- [Prompt] How many lines in these records hold the string "base"? Reply with the number alone.

- [Records supplied]
▬▬▬▬▬▬▬▬▬▬

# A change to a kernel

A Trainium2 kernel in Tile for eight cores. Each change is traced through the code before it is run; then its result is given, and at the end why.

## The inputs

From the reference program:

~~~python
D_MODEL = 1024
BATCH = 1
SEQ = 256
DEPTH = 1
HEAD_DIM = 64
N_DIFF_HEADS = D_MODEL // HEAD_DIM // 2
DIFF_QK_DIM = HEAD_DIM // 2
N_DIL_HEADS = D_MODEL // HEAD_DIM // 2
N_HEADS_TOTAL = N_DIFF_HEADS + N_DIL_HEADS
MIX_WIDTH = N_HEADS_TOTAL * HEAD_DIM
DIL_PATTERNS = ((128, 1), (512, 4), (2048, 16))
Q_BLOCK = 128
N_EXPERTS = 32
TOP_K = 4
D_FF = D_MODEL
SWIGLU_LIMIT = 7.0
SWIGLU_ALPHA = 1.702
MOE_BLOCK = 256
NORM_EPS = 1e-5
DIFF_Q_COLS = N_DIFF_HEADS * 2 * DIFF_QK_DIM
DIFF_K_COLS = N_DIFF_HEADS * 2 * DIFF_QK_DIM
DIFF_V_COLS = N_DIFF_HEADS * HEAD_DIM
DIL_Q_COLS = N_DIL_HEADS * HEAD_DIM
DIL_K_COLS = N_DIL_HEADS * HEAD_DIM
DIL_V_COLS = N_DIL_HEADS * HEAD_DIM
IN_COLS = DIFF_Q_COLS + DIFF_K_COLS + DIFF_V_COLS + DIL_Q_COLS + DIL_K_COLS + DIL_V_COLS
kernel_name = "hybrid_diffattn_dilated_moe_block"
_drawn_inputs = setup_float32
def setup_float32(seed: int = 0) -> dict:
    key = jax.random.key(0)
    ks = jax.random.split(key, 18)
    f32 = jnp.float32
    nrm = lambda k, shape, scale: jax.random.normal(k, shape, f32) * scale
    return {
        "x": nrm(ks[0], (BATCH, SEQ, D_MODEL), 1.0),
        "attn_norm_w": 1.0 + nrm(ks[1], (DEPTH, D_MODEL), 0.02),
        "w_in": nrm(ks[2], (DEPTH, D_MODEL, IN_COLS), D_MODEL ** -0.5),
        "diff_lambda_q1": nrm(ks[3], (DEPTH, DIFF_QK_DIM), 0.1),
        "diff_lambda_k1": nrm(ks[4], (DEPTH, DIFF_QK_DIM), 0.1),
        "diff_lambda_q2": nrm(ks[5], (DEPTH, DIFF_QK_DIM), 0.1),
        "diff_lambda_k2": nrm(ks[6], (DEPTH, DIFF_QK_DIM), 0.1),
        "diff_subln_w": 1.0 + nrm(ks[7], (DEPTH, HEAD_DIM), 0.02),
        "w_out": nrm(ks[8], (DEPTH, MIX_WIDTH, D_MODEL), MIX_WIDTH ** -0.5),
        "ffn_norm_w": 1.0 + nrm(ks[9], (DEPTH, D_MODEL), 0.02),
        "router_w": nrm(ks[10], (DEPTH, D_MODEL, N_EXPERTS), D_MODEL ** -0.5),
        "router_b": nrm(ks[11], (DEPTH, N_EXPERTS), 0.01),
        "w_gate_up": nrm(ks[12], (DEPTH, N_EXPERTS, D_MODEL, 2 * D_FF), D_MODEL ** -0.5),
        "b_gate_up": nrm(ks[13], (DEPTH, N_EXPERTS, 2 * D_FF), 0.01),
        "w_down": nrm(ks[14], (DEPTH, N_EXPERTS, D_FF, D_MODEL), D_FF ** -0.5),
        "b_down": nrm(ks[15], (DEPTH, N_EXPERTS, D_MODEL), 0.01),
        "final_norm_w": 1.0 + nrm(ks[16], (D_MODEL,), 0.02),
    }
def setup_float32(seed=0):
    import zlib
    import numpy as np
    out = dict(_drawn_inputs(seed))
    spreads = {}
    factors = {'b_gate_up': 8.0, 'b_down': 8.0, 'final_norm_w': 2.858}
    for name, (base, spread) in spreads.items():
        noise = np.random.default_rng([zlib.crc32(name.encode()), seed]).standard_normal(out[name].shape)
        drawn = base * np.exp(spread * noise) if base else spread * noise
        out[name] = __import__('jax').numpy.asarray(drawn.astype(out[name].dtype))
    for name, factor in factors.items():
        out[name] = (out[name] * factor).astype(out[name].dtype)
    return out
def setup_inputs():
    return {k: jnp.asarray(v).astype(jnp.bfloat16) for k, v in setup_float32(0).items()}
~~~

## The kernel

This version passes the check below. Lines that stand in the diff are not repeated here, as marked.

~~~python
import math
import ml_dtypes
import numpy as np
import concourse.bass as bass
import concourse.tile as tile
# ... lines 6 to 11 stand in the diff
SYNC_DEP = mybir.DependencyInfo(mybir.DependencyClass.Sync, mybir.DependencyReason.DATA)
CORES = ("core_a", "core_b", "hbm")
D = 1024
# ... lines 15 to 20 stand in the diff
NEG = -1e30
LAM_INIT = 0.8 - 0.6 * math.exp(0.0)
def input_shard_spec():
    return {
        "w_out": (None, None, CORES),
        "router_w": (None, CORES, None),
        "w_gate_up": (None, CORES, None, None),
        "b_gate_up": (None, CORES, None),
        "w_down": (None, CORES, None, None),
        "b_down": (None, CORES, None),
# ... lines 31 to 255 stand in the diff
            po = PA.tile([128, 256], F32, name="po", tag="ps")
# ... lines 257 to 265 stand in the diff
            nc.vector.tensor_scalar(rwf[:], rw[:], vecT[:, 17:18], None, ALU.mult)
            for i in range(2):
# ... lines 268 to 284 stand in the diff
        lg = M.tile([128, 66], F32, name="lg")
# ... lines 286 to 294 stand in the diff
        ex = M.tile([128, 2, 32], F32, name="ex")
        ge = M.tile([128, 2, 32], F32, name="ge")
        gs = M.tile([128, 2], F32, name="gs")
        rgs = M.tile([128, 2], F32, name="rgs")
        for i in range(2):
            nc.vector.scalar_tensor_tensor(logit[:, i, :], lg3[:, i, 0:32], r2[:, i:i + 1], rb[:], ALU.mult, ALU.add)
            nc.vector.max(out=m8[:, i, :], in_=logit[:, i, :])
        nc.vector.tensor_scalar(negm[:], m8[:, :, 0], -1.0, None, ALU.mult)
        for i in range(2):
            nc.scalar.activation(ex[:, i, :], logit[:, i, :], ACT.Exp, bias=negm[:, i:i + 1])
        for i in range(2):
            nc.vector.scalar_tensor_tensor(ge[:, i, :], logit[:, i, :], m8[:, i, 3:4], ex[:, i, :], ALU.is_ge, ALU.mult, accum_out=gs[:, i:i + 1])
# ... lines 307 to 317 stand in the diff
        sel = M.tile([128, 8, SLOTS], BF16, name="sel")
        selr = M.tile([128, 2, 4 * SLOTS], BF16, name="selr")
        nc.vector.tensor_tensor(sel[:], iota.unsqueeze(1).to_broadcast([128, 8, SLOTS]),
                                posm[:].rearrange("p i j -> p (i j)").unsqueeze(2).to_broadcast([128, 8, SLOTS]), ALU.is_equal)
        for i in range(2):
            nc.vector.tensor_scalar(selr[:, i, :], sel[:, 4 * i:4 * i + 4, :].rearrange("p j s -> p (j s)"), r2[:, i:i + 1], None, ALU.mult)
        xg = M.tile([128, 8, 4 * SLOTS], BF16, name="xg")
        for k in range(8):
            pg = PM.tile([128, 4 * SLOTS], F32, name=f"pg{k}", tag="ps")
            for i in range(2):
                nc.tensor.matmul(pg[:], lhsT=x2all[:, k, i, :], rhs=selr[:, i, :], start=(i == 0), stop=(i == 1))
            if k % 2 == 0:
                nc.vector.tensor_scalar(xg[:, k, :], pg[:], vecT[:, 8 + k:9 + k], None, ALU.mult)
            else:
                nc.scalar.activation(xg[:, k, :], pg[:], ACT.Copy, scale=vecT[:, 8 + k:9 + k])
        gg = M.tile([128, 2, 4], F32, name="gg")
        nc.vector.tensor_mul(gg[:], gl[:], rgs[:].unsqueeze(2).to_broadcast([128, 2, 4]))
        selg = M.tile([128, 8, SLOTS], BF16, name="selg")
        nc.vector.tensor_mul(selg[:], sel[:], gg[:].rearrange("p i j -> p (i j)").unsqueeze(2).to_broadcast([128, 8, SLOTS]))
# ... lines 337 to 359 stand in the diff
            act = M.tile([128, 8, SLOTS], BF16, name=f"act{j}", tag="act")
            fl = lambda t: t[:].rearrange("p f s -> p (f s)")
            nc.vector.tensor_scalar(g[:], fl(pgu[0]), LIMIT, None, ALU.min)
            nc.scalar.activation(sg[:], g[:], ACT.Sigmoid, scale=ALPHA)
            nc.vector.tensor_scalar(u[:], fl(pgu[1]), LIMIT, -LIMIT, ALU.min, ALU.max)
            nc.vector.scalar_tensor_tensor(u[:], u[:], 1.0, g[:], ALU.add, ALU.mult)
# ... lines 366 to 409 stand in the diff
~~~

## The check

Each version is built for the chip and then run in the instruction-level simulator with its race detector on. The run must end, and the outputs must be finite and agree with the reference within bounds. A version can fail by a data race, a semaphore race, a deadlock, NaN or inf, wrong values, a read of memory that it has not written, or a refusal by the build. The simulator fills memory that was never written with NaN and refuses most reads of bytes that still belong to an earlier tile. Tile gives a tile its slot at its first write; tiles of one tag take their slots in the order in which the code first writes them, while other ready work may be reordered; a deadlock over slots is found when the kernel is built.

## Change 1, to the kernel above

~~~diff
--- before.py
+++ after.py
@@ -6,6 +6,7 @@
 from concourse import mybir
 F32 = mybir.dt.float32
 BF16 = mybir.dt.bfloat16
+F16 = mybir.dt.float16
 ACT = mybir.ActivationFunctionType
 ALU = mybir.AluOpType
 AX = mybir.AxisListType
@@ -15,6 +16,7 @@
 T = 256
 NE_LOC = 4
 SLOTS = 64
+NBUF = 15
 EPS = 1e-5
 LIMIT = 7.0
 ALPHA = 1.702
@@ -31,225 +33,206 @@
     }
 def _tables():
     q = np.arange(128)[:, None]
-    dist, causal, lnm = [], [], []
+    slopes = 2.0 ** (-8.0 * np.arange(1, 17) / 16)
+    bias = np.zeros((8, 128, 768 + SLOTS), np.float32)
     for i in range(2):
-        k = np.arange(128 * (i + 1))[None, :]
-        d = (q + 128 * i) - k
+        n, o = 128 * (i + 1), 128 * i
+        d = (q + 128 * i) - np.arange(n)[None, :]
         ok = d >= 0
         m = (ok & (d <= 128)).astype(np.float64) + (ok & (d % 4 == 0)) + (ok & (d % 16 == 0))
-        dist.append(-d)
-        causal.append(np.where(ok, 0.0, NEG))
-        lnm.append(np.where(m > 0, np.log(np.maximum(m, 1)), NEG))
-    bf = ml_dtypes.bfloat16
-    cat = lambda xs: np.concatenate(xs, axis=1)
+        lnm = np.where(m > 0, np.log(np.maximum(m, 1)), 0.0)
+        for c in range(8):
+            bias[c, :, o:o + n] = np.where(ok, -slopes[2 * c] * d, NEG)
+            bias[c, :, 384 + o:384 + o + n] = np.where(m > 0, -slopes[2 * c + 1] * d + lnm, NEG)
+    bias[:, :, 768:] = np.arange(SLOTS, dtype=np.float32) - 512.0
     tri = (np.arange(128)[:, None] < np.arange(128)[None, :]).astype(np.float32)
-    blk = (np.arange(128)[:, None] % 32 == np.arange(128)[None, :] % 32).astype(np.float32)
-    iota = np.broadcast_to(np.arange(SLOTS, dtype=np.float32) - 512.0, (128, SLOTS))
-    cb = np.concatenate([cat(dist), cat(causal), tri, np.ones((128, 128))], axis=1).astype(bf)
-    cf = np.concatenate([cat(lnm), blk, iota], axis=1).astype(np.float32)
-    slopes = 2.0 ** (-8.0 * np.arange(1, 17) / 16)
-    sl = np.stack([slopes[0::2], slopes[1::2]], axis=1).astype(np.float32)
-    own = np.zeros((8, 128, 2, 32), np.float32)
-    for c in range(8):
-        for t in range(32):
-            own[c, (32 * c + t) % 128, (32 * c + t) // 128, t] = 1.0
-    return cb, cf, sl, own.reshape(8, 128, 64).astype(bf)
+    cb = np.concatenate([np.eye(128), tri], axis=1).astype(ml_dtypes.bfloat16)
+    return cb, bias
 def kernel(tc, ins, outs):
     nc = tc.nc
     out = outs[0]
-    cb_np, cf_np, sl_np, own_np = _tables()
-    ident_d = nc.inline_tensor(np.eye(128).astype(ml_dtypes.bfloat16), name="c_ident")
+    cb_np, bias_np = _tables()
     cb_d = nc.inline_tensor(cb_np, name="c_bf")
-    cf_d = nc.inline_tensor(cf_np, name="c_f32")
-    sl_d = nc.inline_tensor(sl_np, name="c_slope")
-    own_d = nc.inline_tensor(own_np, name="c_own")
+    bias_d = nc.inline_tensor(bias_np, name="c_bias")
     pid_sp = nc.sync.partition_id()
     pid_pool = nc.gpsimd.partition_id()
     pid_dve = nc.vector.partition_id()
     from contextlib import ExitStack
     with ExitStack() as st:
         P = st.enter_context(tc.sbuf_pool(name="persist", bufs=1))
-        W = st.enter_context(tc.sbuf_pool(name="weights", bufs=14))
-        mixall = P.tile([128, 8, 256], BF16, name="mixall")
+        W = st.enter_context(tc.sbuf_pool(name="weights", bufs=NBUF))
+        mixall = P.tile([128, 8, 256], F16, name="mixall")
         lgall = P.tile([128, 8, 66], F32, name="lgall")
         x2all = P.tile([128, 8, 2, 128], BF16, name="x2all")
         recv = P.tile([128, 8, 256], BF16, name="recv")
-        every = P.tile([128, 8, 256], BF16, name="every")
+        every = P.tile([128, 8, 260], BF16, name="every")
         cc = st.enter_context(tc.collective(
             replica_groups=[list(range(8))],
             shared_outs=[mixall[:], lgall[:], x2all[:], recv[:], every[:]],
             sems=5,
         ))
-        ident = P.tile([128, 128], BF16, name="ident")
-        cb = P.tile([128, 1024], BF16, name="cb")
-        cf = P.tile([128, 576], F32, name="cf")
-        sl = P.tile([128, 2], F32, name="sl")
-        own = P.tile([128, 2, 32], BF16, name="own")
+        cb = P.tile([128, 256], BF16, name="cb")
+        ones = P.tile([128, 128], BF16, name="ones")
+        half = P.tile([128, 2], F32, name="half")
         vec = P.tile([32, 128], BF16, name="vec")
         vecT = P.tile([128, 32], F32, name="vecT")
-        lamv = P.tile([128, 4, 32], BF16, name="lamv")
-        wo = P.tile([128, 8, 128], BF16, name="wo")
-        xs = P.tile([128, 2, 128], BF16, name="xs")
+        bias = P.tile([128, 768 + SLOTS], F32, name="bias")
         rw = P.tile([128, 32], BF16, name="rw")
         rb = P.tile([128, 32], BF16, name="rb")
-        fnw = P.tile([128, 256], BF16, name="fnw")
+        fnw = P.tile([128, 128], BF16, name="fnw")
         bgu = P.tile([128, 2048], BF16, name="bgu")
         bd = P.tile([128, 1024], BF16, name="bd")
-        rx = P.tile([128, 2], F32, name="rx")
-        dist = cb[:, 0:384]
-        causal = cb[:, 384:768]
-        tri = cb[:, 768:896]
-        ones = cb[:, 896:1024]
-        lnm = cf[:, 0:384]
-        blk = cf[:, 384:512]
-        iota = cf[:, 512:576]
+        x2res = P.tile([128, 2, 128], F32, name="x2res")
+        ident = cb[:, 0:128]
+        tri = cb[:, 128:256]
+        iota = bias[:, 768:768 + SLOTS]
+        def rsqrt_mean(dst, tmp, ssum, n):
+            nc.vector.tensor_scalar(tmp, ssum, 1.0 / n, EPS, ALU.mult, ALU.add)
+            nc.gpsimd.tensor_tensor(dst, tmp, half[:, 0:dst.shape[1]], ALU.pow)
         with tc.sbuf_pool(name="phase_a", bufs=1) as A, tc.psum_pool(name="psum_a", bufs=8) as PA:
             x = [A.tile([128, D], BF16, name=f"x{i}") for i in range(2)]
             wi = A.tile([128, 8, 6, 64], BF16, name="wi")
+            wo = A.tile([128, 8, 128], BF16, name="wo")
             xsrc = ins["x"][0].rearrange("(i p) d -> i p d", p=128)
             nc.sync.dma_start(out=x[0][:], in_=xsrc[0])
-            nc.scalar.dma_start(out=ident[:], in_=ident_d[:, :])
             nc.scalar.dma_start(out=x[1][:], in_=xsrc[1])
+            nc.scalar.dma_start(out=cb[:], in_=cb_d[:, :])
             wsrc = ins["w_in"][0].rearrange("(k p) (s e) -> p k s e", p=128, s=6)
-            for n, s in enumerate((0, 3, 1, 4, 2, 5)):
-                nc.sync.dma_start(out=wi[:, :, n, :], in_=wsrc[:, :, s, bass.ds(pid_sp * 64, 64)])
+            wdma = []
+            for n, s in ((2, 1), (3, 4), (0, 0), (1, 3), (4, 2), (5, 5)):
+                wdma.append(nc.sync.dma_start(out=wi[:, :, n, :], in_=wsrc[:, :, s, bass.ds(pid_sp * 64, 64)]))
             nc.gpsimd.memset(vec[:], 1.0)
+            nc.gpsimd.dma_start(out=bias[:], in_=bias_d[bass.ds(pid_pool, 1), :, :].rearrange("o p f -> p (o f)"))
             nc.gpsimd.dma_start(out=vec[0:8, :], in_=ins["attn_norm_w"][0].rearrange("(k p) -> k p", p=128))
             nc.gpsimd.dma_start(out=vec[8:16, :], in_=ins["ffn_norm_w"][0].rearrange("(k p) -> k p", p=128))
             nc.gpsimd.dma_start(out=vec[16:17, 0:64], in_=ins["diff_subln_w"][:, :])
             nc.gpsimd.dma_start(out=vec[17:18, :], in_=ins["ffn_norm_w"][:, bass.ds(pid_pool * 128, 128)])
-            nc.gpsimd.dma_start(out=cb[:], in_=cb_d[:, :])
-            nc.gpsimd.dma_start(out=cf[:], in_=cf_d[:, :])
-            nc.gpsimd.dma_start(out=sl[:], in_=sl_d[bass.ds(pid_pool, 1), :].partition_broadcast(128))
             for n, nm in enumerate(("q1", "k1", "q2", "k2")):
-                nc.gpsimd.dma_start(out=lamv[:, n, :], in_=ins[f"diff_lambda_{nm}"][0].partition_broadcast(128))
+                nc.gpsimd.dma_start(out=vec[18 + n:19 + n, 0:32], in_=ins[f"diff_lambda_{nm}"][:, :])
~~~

▬▬▬▬▬▬▬▬▬▬

- [Response for this exercise] 2